- [Required work]: Look through the entries below and extract exactly the lines from the one containing "NA_WIN_W = 16" through the one containing "PEER_CHUNK = 128", ends included.
=======
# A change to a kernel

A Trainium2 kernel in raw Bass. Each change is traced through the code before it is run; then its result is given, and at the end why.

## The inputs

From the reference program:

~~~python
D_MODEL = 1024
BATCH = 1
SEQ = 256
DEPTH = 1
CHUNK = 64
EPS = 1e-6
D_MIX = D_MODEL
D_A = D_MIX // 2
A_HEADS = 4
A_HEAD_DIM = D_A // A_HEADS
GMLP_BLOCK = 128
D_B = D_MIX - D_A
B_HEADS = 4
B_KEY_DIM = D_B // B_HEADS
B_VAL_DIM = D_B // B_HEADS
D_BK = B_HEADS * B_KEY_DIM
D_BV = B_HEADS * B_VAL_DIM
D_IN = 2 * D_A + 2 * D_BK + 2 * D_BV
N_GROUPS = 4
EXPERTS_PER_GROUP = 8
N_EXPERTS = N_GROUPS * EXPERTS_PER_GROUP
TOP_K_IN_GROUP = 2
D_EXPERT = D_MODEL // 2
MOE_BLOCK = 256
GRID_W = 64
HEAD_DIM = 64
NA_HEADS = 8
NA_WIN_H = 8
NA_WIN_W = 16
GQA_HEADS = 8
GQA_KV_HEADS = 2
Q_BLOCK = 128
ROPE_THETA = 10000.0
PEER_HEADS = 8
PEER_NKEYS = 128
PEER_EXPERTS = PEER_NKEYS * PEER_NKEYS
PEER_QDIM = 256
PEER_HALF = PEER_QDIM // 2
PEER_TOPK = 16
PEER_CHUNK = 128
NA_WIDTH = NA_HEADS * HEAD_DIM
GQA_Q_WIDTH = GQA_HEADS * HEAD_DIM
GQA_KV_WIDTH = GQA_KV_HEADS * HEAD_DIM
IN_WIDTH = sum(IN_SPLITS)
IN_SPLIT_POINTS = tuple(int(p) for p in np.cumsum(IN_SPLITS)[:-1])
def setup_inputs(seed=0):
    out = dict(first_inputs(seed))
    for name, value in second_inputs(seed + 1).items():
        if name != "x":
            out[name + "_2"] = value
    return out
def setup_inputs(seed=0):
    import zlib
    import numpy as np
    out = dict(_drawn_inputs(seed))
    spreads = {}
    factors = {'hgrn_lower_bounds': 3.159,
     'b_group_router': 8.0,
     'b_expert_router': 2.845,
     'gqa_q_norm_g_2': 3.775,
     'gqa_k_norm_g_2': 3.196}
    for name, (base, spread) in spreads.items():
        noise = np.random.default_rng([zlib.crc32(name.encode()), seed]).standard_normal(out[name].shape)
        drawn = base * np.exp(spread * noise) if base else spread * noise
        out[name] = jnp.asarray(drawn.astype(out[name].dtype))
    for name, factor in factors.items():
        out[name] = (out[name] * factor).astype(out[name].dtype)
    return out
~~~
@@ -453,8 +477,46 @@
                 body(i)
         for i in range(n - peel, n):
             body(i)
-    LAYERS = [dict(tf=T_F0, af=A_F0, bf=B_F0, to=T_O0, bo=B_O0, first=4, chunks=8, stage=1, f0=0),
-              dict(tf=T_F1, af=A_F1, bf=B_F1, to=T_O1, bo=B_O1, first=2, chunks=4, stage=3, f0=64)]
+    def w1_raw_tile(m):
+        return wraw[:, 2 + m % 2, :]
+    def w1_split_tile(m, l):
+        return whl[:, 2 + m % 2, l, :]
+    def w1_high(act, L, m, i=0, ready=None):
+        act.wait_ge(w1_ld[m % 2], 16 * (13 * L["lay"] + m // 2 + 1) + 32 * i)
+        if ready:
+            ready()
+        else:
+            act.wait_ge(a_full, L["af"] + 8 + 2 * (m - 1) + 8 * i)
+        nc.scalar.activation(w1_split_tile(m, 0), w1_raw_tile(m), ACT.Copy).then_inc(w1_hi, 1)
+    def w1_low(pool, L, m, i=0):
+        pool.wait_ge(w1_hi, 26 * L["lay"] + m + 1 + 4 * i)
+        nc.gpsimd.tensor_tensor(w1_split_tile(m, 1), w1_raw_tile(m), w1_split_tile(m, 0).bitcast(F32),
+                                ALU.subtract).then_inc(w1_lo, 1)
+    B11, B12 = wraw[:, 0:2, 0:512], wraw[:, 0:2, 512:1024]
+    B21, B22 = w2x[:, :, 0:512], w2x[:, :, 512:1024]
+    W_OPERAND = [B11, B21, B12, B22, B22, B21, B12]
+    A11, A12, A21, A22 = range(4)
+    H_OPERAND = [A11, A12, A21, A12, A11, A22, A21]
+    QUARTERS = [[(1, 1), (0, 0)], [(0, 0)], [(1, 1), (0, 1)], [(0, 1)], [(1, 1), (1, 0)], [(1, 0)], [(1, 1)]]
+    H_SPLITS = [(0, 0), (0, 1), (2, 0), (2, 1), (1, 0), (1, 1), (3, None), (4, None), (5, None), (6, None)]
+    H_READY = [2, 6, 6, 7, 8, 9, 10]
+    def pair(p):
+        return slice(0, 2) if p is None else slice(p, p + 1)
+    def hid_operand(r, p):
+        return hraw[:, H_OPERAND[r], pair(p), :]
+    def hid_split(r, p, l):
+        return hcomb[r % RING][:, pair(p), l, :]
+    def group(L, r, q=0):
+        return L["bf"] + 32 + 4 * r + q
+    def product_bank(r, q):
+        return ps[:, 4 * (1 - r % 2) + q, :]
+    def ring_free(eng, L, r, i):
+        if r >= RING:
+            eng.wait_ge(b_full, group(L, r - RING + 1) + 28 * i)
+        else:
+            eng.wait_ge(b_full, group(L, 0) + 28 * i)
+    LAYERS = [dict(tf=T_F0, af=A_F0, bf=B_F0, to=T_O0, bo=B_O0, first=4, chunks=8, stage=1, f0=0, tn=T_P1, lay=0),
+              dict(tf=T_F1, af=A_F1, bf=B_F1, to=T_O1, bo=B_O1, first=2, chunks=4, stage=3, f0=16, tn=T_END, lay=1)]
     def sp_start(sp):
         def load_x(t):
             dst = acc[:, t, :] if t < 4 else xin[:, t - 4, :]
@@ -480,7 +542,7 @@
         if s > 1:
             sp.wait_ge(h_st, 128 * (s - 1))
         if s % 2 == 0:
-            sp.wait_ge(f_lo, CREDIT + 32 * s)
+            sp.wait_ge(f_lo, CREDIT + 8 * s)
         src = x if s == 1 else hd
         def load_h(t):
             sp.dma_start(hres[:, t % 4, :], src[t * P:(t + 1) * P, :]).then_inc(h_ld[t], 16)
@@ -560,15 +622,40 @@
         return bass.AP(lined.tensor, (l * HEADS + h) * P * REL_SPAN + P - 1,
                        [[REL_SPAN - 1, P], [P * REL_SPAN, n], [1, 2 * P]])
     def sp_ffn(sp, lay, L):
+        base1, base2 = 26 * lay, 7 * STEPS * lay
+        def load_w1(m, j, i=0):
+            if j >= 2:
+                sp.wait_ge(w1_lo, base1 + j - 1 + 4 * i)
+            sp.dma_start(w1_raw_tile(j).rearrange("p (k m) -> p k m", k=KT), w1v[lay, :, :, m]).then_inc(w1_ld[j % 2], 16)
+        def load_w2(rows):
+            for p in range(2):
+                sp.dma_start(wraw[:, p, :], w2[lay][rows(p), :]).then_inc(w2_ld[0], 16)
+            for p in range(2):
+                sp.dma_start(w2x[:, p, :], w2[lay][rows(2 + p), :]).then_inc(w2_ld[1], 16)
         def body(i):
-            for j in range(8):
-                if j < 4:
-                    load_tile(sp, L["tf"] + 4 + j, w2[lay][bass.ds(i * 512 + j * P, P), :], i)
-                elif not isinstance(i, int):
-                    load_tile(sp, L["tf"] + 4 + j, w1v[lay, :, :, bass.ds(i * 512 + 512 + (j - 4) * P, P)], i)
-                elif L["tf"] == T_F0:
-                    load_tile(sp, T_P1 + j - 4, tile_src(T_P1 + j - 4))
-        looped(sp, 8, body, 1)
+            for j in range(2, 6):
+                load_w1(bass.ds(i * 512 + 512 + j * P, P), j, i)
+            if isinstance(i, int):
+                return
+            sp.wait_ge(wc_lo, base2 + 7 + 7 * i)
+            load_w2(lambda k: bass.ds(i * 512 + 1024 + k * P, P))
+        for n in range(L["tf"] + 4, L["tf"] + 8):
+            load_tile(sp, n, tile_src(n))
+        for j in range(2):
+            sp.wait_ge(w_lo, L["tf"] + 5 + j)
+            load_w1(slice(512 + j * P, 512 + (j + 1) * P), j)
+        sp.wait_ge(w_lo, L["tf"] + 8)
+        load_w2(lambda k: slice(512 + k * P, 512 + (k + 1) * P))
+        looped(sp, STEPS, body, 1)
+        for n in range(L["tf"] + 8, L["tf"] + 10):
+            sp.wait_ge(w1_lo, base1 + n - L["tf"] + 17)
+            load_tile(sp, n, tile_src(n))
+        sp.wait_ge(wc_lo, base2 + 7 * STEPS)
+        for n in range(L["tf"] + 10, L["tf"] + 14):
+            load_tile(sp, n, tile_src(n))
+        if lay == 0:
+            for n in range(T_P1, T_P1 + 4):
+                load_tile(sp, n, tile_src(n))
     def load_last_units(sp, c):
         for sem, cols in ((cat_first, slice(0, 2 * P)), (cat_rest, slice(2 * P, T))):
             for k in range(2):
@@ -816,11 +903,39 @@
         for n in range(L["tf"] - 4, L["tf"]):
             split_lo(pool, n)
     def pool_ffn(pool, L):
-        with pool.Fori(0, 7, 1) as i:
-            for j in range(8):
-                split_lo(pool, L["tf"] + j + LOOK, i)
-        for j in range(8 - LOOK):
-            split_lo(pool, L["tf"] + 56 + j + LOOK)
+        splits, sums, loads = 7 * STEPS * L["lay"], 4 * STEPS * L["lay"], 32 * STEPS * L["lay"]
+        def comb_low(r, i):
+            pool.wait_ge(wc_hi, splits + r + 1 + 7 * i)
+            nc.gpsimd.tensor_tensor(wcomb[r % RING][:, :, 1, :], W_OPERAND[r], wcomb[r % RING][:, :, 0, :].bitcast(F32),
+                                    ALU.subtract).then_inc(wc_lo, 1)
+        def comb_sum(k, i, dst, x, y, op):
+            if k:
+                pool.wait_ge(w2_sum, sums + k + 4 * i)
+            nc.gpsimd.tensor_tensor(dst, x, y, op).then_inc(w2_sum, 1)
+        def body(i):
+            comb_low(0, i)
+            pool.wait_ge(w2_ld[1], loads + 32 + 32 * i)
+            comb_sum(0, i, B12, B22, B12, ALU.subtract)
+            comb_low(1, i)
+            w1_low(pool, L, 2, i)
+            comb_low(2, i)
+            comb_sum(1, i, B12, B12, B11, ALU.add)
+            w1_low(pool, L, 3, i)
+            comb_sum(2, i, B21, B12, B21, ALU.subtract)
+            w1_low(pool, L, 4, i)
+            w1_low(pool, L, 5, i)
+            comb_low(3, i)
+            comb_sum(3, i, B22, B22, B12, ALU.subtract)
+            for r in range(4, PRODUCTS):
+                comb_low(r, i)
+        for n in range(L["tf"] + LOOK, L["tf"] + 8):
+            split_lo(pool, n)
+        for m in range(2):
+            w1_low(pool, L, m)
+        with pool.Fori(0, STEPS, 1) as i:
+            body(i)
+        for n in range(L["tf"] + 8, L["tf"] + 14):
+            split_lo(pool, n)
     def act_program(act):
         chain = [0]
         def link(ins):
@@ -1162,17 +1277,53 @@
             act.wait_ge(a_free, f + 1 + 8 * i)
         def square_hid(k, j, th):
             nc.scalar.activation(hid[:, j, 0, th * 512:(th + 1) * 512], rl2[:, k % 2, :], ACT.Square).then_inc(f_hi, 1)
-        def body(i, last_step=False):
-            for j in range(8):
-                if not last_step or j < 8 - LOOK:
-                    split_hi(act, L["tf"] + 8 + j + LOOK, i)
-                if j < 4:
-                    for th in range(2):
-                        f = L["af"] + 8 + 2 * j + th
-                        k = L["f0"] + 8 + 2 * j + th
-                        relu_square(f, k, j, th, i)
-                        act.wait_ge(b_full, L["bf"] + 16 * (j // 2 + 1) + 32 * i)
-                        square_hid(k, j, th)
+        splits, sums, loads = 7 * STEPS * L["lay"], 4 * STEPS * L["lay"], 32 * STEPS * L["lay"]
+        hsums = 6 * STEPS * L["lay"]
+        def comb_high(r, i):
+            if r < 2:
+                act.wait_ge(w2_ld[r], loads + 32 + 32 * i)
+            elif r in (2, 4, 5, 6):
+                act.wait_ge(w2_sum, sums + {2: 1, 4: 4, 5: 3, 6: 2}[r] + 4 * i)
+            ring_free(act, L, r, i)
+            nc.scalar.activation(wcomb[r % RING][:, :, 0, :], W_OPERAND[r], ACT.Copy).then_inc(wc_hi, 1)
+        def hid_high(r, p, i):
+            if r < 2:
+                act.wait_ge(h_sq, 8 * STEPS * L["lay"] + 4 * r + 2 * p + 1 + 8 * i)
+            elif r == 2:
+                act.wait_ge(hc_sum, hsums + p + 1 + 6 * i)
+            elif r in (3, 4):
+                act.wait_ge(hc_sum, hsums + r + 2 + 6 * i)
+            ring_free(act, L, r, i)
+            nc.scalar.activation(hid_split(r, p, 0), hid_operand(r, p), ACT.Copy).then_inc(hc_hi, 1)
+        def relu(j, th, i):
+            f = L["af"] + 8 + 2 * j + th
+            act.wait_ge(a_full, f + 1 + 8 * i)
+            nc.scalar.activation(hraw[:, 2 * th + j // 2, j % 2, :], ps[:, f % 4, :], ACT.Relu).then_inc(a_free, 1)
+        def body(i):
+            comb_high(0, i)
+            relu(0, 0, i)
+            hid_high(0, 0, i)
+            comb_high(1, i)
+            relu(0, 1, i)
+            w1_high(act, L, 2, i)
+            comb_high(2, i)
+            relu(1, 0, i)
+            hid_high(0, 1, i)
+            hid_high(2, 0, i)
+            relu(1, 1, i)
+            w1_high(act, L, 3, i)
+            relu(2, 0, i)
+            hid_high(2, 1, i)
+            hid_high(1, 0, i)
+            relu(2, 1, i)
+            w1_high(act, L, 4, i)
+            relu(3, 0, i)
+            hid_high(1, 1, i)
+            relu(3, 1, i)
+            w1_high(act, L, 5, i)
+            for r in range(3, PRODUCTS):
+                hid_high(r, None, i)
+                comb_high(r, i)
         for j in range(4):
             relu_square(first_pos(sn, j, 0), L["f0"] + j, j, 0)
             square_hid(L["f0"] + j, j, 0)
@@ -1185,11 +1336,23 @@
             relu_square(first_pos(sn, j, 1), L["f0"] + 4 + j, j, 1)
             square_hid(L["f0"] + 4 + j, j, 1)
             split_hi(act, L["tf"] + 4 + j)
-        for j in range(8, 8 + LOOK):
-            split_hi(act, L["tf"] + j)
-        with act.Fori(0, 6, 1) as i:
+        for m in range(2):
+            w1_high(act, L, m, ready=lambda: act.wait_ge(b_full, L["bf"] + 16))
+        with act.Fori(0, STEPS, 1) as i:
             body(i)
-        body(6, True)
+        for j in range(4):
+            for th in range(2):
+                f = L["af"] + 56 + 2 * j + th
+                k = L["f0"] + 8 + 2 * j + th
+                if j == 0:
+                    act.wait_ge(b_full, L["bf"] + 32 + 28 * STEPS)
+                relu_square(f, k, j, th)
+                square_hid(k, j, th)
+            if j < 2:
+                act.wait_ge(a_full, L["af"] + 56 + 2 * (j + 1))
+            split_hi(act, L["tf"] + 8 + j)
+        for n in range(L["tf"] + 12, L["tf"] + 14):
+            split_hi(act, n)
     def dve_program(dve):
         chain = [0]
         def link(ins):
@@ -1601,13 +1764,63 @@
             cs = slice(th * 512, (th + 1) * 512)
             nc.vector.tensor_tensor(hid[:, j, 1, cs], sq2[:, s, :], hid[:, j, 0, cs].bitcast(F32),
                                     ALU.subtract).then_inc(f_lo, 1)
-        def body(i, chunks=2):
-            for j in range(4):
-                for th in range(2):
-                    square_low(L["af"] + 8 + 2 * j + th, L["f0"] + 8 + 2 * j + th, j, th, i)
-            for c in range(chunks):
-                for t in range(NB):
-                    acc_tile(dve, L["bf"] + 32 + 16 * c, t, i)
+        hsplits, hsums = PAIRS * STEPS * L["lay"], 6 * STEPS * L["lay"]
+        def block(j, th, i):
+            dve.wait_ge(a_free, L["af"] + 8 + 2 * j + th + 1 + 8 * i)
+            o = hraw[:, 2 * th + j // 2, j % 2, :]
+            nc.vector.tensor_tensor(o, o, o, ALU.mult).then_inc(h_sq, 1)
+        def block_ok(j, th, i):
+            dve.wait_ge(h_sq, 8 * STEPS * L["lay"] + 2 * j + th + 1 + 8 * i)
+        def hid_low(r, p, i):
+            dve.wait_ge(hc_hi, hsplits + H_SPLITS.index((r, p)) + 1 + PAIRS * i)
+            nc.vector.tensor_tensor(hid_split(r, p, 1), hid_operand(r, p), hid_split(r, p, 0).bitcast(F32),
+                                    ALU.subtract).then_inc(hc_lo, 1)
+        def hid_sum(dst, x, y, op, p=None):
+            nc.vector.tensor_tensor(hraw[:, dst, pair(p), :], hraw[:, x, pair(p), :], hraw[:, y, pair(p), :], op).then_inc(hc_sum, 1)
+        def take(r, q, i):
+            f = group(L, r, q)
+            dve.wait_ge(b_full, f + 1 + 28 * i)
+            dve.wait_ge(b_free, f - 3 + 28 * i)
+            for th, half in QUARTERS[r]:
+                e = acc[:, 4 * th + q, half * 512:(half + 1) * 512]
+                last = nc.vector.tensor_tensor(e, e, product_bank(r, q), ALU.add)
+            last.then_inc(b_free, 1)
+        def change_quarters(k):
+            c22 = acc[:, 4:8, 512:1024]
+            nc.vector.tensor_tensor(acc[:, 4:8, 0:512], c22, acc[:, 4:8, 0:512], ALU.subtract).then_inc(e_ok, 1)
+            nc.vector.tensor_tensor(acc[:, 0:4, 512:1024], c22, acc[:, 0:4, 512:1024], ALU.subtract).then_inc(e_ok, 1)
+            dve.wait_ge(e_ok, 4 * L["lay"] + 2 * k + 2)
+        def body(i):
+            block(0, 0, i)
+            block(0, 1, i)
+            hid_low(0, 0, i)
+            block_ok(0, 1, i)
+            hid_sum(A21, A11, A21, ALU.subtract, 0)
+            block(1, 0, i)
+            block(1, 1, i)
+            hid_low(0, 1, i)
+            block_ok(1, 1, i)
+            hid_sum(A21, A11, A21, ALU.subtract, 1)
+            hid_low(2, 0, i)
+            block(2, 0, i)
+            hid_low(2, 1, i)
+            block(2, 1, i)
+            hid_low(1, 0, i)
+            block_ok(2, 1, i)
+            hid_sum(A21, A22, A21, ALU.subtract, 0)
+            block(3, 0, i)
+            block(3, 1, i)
=======
- [Response]:
NA_WIN_W = 16
GQA_HEADS = 8
GQA_KV_HEADS = 2
Q_BLOCK = 128
ROPE_THETA = 10000.0
PEER_HEADS = 8
PEER_NKEYS = 128
PEER_EXPERTS = PEER_NKEYS * PEER_NKEYS
PEER_QDIM = 256
PEER_HALF = PEER_QDIM // 2
PEER_TOPK = 16
PEER_CHUNK = 128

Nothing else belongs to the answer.